[REQUIRED WORK] Look through the lines below and extract any with the word "comes".

Records from a dataset:
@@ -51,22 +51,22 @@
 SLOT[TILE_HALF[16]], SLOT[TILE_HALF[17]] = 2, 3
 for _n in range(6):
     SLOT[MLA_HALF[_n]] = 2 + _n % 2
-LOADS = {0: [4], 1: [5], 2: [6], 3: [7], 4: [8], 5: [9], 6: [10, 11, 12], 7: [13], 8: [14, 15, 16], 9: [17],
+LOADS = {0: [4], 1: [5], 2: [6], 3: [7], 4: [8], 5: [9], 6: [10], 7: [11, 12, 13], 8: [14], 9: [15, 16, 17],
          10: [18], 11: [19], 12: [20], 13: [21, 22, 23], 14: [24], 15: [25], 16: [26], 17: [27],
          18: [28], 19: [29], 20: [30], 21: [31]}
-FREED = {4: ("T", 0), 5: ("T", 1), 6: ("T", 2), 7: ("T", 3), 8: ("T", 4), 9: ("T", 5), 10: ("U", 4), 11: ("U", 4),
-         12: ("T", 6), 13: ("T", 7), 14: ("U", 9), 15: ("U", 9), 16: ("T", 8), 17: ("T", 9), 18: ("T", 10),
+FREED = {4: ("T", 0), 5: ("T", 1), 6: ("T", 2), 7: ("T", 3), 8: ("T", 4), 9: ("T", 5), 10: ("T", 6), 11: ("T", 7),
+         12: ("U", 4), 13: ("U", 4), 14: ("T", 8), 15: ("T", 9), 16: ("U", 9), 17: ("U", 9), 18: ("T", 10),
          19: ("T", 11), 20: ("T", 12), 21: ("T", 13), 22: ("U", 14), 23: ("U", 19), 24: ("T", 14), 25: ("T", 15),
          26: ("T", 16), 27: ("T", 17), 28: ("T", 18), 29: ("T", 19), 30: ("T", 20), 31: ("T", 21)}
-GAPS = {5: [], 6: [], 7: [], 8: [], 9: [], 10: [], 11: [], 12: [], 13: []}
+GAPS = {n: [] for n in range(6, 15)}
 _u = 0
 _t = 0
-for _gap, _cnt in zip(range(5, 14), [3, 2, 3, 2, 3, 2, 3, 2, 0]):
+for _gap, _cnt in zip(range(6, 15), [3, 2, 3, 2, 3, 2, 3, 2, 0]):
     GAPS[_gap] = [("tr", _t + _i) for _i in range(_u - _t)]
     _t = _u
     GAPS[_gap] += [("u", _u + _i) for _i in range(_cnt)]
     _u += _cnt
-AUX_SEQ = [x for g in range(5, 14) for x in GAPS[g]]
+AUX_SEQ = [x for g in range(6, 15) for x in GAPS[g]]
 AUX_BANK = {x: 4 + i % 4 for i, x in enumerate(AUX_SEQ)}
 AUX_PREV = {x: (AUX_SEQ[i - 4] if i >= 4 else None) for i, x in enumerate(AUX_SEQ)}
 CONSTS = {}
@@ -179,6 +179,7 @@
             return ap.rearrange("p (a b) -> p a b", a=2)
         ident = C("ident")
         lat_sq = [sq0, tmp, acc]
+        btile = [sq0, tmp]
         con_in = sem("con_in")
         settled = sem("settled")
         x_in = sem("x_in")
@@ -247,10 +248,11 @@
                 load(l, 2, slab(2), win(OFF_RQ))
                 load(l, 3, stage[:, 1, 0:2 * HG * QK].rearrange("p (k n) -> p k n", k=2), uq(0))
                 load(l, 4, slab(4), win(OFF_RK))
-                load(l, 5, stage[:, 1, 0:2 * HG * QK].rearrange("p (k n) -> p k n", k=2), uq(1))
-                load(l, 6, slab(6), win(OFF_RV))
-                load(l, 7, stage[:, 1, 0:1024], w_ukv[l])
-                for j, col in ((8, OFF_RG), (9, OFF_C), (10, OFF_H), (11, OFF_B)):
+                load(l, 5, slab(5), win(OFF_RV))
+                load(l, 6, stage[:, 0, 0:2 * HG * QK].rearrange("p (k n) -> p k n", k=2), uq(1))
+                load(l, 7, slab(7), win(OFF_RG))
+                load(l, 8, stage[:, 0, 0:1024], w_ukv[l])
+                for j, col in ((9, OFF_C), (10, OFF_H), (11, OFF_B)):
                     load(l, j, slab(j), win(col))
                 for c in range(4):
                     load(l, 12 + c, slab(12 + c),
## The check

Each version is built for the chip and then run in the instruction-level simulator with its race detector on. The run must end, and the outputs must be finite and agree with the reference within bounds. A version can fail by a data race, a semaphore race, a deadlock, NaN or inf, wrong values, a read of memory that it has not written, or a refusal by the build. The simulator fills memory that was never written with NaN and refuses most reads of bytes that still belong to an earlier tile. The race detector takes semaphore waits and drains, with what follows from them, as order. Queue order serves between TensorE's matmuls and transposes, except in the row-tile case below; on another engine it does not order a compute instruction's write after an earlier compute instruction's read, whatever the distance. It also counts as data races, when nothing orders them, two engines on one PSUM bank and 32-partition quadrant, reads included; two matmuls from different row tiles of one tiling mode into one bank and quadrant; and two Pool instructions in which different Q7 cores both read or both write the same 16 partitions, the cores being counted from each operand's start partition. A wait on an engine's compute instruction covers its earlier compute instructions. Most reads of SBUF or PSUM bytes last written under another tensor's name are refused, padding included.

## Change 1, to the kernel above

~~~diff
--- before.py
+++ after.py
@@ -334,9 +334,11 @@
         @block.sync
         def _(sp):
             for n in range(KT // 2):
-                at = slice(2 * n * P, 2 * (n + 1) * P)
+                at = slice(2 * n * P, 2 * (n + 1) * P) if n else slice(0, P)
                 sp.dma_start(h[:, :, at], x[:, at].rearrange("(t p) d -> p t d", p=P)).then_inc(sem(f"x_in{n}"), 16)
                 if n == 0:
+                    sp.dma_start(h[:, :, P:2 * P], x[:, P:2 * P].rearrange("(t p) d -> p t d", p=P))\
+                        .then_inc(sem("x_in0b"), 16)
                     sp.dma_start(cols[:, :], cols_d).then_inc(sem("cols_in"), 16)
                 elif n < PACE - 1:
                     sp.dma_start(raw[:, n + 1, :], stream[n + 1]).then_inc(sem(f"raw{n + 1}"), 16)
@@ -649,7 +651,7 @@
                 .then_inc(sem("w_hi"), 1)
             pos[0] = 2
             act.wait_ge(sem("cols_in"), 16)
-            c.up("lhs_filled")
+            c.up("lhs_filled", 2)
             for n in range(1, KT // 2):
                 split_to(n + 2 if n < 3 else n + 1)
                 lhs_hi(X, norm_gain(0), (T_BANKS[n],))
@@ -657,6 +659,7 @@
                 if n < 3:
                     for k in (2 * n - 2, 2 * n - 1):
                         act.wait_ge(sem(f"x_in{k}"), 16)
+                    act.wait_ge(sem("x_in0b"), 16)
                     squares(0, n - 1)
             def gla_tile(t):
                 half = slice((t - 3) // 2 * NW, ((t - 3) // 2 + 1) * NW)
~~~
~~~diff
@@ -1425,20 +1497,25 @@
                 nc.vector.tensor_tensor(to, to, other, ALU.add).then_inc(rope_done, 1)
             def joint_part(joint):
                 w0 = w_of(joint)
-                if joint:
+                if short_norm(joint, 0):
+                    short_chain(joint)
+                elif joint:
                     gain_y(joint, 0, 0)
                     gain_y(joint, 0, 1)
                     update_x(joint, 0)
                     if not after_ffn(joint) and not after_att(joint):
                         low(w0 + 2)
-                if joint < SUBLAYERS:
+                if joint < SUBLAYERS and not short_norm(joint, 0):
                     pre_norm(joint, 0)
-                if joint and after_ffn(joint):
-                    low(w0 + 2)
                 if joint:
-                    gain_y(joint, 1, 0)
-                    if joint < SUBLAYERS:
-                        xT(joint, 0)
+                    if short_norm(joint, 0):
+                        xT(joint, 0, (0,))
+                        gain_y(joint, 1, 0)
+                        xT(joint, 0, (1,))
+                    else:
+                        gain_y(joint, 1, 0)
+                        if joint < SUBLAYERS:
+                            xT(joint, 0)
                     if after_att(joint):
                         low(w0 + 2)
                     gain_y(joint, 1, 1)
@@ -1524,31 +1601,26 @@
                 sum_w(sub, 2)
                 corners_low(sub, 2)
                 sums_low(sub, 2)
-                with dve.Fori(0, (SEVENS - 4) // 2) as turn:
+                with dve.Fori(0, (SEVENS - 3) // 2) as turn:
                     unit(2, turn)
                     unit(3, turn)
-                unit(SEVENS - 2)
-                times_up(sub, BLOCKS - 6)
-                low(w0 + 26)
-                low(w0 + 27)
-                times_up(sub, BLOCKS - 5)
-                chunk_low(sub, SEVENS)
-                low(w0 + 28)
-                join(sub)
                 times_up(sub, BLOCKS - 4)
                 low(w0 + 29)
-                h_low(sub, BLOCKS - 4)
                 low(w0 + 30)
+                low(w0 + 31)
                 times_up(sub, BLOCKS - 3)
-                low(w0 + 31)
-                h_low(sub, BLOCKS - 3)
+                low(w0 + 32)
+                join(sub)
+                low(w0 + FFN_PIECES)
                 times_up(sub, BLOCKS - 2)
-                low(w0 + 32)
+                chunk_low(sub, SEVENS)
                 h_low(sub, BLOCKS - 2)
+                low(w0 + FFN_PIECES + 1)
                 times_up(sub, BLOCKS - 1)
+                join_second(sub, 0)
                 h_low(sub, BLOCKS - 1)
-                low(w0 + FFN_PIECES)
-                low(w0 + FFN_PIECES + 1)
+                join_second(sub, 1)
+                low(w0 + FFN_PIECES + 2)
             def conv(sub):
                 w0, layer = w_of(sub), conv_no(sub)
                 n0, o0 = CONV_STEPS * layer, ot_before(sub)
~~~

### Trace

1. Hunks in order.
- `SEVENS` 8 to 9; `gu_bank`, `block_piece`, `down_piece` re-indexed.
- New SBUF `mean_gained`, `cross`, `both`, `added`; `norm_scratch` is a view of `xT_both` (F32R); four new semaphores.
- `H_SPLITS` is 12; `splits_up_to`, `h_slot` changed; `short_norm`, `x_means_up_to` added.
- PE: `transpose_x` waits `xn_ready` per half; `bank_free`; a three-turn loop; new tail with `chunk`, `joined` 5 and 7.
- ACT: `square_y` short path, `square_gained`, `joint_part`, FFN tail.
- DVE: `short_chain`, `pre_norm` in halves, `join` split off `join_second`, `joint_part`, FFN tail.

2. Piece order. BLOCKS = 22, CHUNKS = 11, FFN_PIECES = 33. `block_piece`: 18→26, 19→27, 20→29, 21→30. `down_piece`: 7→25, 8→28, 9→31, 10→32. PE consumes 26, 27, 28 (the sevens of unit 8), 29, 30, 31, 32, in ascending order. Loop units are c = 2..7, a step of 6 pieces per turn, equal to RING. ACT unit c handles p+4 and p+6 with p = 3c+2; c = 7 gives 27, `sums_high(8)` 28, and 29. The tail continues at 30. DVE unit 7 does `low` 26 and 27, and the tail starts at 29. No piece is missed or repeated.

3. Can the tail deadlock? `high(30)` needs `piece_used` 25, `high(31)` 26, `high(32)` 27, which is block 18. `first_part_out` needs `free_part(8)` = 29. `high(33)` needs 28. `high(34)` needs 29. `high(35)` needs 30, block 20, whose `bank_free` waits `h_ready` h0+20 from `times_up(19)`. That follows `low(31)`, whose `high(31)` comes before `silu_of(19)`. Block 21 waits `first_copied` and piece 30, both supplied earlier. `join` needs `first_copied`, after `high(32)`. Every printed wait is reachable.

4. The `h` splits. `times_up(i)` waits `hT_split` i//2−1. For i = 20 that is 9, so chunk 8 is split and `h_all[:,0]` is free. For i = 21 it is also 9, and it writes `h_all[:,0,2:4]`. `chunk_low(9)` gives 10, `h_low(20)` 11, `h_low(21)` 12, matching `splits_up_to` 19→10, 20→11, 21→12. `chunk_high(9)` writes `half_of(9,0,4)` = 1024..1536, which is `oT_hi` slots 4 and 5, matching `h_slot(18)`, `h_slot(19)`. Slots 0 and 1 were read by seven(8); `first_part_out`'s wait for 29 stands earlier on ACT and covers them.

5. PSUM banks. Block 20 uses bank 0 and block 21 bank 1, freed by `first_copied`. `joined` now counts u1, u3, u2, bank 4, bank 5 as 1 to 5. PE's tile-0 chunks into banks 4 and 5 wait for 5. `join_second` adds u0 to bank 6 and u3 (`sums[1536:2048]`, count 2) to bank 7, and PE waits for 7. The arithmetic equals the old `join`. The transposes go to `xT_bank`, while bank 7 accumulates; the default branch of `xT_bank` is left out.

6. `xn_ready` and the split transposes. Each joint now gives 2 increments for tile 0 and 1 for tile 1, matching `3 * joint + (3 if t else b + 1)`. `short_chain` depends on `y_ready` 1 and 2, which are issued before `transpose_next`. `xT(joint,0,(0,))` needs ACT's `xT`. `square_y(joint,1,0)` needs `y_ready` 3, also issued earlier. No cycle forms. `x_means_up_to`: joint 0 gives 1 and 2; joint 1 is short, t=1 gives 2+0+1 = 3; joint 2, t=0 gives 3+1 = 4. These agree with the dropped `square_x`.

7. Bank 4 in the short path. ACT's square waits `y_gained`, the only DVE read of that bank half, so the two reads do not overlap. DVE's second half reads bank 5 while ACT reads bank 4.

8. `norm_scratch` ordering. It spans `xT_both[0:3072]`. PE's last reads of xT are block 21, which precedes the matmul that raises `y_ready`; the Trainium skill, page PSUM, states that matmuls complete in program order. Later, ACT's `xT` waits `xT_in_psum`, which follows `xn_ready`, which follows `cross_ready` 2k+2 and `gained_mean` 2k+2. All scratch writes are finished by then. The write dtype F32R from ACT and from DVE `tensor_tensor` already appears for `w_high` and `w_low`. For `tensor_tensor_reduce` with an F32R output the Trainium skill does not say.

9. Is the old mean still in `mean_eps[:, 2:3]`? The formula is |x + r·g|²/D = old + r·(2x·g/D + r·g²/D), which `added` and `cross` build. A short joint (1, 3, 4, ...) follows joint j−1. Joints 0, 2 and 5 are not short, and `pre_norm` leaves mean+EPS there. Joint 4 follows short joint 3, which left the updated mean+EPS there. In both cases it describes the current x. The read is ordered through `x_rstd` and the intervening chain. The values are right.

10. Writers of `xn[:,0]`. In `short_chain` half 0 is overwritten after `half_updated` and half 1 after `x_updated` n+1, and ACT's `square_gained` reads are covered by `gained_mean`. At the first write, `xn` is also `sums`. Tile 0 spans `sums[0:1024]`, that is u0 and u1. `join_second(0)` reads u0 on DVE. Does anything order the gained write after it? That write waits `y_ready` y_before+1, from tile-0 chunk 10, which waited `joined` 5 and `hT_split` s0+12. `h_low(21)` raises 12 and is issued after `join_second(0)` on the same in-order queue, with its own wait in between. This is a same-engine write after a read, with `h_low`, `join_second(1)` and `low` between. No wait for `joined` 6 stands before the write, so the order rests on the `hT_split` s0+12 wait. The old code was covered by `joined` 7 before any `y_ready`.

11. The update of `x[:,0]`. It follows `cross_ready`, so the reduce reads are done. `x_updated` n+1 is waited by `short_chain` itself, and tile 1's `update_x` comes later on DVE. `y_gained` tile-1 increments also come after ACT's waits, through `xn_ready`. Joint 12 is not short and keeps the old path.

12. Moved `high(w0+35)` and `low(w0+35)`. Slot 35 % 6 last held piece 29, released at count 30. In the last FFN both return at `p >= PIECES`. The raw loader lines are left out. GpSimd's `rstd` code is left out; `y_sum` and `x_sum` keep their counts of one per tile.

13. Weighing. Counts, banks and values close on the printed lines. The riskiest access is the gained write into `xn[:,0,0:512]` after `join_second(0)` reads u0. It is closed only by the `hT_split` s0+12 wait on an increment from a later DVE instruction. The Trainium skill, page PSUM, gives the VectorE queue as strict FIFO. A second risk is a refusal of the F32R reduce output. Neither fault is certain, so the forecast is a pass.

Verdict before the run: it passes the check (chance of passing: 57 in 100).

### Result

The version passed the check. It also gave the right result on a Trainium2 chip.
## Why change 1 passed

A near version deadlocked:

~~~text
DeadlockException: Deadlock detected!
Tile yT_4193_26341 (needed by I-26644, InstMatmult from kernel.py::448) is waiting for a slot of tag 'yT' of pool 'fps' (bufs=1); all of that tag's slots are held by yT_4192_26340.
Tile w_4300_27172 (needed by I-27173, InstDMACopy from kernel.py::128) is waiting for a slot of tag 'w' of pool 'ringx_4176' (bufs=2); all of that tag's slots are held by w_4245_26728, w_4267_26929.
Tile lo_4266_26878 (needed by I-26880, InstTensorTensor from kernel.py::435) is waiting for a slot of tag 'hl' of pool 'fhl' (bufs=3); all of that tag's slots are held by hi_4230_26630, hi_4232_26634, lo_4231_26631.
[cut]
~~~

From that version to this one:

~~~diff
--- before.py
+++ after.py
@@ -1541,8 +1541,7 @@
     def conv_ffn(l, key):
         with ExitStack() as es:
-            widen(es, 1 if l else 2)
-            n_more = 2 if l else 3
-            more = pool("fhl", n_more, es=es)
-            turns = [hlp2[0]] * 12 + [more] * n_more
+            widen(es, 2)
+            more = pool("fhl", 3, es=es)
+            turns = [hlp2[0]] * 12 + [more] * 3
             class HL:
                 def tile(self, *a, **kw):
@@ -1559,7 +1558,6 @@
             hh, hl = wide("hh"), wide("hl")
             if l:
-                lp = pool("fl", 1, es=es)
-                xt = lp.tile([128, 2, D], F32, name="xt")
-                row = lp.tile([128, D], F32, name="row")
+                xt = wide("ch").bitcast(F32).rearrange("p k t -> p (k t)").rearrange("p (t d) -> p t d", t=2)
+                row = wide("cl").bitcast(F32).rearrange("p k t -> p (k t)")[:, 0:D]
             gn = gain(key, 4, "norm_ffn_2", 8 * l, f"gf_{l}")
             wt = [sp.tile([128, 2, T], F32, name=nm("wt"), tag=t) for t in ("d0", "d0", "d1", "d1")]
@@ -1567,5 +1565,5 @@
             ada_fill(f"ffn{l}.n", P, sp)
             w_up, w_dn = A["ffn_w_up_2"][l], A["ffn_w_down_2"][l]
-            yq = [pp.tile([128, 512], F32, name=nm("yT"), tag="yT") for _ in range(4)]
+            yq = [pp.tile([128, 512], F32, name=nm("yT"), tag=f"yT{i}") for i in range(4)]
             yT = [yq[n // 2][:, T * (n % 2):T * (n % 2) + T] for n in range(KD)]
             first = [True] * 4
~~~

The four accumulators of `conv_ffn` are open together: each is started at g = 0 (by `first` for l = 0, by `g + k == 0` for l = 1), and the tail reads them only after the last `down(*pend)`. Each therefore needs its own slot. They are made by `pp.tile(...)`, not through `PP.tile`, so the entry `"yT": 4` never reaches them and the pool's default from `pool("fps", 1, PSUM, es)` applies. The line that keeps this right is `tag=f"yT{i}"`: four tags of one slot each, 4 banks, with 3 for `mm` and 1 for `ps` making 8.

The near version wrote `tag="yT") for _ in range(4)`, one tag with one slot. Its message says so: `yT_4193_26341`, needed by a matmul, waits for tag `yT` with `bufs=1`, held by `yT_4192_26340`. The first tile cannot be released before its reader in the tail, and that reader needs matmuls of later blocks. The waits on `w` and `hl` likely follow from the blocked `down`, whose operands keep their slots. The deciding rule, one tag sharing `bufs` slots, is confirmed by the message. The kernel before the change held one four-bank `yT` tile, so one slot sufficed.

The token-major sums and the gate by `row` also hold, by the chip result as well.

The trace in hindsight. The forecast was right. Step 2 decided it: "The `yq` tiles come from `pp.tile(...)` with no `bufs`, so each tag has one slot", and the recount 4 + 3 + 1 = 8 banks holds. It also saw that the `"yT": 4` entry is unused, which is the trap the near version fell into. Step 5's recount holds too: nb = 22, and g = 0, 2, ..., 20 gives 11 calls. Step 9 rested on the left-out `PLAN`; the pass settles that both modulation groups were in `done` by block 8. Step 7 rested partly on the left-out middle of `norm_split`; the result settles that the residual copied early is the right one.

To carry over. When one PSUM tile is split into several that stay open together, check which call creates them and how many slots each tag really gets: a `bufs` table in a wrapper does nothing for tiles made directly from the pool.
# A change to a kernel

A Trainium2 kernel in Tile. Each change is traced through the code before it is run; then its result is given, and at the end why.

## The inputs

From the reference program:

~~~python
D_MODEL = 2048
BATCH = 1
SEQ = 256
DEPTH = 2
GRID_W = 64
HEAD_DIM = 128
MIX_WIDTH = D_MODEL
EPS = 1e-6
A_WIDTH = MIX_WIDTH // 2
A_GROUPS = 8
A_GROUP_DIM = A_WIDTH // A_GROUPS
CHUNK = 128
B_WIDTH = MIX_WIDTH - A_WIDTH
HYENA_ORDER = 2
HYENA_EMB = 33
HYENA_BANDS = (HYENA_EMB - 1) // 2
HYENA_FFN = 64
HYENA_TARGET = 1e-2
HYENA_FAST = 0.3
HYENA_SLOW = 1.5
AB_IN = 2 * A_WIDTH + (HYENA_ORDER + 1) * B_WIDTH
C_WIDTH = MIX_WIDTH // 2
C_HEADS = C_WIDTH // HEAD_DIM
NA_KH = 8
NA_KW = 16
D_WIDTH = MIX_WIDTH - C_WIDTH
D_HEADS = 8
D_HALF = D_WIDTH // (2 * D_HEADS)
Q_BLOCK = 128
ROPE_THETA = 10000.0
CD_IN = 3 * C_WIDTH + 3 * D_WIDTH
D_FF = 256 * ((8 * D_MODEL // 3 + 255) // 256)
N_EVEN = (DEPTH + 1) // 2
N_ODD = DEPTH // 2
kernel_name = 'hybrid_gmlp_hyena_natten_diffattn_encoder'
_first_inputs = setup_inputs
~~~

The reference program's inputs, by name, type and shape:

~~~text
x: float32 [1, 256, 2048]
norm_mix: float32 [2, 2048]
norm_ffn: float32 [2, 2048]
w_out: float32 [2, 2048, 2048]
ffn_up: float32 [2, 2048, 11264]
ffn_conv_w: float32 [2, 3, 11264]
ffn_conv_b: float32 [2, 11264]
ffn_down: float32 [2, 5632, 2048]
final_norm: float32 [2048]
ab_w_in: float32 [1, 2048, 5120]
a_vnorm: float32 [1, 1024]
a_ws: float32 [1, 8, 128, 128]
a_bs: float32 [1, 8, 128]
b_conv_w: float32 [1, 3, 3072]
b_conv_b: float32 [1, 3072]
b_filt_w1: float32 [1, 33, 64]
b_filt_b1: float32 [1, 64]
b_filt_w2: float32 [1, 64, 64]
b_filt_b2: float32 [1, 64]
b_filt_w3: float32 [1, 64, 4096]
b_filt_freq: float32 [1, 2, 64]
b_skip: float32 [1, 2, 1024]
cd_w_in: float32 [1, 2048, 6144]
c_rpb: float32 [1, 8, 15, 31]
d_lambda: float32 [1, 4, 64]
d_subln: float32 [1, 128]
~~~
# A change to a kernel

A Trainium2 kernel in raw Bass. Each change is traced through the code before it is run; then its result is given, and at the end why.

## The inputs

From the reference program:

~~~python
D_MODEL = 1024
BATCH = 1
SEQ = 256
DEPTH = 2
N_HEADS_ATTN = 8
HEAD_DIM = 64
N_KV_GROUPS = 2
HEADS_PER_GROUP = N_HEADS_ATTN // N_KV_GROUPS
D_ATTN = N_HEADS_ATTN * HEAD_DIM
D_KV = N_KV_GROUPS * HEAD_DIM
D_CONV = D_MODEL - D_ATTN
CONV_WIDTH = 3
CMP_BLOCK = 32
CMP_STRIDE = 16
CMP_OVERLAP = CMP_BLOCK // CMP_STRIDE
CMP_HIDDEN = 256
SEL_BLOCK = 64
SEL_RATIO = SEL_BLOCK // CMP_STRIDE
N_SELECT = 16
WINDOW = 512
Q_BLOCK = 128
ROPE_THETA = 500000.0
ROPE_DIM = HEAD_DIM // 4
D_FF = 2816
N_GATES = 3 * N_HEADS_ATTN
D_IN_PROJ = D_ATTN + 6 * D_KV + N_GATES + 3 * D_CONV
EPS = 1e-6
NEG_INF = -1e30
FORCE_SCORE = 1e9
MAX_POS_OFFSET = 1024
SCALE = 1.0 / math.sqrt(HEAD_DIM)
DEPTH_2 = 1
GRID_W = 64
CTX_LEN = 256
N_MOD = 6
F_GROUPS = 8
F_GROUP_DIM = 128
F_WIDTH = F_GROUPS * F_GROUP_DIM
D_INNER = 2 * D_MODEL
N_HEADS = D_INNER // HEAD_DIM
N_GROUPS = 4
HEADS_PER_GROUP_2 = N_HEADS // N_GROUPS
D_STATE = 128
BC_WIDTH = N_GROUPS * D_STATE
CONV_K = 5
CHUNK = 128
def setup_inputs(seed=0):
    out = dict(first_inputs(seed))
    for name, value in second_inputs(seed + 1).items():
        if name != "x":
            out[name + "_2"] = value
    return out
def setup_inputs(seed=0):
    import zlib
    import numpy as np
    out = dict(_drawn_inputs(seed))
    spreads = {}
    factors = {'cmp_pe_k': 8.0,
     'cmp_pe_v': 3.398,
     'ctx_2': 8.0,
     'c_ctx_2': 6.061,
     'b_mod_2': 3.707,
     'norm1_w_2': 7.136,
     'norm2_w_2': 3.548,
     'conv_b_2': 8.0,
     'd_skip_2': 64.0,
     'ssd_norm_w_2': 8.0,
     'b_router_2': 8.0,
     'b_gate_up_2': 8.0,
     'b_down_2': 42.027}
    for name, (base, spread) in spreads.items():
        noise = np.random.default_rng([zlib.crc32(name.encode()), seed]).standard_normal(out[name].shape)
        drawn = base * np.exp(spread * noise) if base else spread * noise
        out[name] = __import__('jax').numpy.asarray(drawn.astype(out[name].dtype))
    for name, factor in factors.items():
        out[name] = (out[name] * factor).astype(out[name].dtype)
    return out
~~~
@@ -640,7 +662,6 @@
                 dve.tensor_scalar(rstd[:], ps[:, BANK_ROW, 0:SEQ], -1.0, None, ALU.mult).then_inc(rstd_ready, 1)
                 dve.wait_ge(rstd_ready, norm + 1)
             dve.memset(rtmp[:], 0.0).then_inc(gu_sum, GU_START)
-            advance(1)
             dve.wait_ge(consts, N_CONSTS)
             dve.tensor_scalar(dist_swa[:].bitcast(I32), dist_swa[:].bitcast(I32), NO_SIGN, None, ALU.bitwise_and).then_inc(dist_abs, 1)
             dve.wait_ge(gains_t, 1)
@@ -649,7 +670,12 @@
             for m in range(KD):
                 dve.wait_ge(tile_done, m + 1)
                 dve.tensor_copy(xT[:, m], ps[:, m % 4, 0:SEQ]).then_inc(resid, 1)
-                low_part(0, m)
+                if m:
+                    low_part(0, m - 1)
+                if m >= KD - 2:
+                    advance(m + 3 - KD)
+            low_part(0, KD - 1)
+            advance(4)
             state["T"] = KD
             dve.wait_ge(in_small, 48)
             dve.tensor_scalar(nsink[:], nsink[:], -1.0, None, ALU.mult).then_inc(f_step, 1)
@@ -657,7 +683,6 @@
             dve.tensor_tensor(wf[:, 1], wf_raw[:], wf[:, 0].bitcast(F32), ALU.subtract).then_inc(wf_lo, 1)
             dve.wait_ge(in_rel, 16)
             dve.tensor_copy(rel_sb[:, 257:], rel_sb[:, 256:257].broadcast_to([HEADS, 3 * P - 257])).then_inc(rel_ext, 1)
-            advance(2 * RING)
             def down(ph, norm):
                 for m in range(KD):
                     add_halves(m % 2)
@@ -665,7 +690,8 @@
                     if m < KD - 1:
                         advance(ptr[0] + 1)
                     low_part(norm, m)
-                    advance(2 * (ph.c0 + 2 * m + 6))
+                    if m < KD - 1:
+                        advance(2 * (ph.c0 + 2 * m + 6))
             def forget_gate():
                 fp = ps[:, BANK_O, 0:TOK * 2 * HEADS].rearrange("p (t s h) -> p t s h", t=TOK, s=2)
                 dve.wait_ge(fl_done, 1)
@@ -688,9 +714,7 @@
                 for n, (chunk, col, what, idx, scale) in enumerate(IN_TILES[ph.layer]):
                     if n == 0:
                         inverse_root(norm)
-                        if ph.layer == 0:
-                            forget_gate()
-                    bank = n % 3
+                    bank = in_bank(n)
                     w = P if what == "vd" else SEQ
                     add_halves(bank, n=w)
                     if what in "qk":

[ANSWER TO THE PROBLEM]
3. Can the tail deadlock? `high(30)` needs `piece_used` 25, `high(31)` 26, `high(32)` 27, which is block 18. `first_part_out` needs `free_part(8)` = 29. `high(33)` needs 28. `high(34)` needs 29. `high(35)` needs 30, block 20, whose `bank_free` waits `h_ready` h0+20 from `times_up(19)`. That follows `low(31)`, whose `high(31)` comes before `silu_of(19)`. Block 21 waits `first_copied` and piece 30, both supplied earlier. `join` needs `first_copied`, after `high(32)`. Every printed wait is reachable.
11. The update of `x[:,0]`. It follows `cross_ready`, so the reduce reads are done. `x_updated` n+1 is waited by `short_chain` itself, and tile 1's `update_x` comes later on DVE. `y_gained` tile-1 increments also come after ACT's waits, through `xn_ready`. Joint 12 is not short and keeps the old path.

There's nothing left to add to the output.